*DATA PROVIDED*
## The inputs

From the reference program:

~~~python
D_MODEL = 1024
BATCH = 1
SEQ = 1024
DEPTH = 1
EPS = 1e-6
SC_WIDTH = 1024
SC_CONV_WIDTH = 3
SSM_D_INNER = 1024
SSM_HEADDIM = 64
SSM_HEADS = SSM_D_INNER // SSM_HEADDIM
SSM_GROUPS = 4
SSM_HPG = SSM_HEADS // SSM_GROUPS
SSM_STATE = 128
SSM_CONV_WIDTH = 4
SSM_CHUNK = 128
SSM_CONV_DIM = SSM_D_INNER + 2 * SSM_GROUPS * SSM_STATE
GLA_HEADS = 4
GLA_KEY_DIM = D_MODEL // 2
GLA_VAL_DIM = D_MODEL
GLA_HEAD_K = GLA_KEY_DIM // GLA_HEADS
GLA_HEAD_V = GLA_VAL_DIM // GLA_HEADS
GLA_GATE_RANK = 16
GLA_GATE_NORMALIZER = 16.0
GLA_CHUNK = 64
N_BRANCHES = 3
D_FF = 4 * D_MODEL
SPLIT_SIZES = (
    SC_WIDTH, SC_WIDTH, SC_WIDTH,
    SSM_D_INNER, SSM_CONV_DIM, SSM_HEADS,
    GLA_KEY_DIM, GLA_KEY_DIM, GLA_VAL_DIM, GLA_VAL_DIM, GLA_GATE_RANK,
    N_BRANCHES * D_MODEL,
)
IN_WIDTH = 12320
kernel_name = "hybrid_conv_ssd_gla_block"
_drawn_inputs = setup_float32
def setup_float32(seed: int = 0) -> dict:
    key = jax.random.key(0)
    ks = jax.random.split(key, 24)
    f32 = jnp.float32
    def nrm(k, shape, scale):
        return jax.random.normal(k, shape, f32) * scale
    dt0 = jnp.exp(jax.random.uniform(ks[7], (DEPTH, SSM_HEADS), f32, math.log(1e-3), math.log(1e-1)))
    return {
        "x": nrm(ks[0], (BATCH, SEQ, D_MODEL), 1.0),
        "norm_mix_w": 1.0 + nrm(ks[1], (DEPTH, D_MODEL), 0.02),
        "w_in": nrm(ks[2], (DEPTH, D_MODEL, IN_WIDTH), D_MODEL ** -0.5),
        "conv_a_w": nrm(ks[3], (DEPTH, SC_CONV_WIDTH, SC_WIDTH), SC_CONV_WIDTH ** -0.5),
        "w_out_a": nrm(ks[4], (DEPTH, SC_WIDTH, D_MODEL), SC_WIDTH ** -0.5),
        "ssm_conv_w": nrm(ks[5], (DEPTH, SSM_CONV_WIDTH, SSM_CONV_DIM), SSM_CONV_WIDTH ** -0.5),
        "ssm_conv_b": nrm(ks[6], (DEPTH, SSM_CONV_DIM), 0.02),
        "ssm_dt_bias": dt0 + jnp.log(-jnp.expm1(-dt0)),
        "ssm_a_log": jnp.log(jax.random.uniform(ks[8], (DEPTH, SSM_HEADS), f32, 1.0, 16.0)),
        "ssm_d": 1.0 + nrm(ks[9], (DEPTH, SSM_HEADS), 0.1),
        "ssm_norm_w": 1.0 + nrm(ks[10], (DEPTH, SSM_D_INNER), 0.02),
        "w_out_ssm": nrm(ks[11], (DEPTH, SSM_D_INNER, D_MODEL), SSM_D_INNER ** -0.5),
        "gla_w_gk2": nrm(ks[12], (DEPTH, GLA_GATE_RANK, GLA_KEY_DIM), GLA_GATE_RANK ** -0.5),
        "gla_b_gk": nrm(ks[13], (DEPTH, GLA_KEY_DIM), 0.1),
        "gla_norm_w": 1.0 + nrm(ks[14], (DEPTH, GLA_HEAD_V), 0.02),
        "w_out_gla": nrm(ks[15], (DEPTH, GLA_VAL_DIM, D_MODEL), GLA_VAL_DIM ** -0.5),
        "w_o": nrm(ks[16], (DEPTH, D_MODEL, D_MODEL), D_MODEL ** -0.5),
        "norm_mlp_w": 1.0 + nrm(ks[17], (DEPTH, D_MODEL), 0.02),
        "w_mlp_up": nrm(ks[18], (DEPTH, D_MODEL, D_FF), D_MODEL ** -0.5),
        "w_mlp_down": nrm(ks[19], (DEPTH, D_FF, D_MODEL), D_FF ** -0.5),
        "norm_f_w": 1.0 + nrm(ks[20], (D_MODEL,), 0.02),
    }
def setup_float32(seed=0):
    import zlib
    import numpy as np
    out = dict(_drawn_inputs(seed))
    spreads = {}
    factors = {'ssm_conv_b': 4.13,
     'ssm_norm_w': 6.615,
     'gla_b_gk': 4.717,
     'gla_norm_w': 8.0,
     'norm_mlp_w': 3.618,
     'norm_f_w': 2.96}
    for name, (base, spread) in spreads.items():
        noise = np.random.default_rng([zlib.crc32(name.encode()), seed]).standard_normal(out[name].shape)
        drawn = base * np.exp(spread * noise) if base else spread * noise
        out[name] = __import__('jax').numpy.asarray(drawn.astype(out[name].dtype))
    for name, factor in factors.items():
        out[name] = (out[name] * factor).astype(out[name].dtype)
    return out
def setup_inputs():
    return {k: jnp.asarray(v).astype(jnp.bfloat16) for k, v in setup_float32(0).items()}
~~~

*TASK STATEMENT*
Restate verbatim the first line above and all lines after it through the line containing "IN_WIDTH = 12320"; omit the rest.

*FINAL ANSWER*
## The inputs

From the reference program:

~~~python
D_MODEL = 1024
BATCH = 1
SEQ = 1024
DEPTH = 1
EPS = 1e-6
SC_WIDTH = 1024
SC_CONV_WIDTH = 3
SSM_D_INNER = 1024
SSM_HEADDIM = 64
SSM_HEADS = SSM_D_INNER // SSM_HEADDIM
SSM_GROUPS = 4
SSM_HPG = SSM_HEADS // SSM_GROUPS
SSM_STATE = 128
SSM_CONV_WIDTH = 4
SSM_CHUNK = 128
SSM_CONV_DIM = SSM_D_INNER + 2 * SSM_GROUPS * SSM_STATE
GLA_HEADS = 4
GLA_KEY_DIM = D_MODEL // 2
GLA_VAL_DIM = D_MODEL
GLA_HEAD_K = GLA_KEY_DIM // GLA_HEADS
GLA_HEAD_V = GLA_VAL_DIM // GLA_HEADS
GLA_GATE_RANK = 16
GLA_GATE_NORMALIZER = 16.0
GLA_CHUNK = 64
N_BRANCHES = 3
D_FF = 4 * D_MODEL
SPLIT_SIZES = (
    SC_WIDTH, SC_WIDTH, SC_WIDTH,
    SSM_D_INNER, SSM_CONV_DIM, SSM_HEADS,
    GLA_KEY_DIM, GLA_KEY_DIM, GLA_VAL_DIM, GLA_VAL_DIM, GLA_GATE_RANK,
    N_BRANCHES * D_MODEL,
)
IN_WIDTH = 12320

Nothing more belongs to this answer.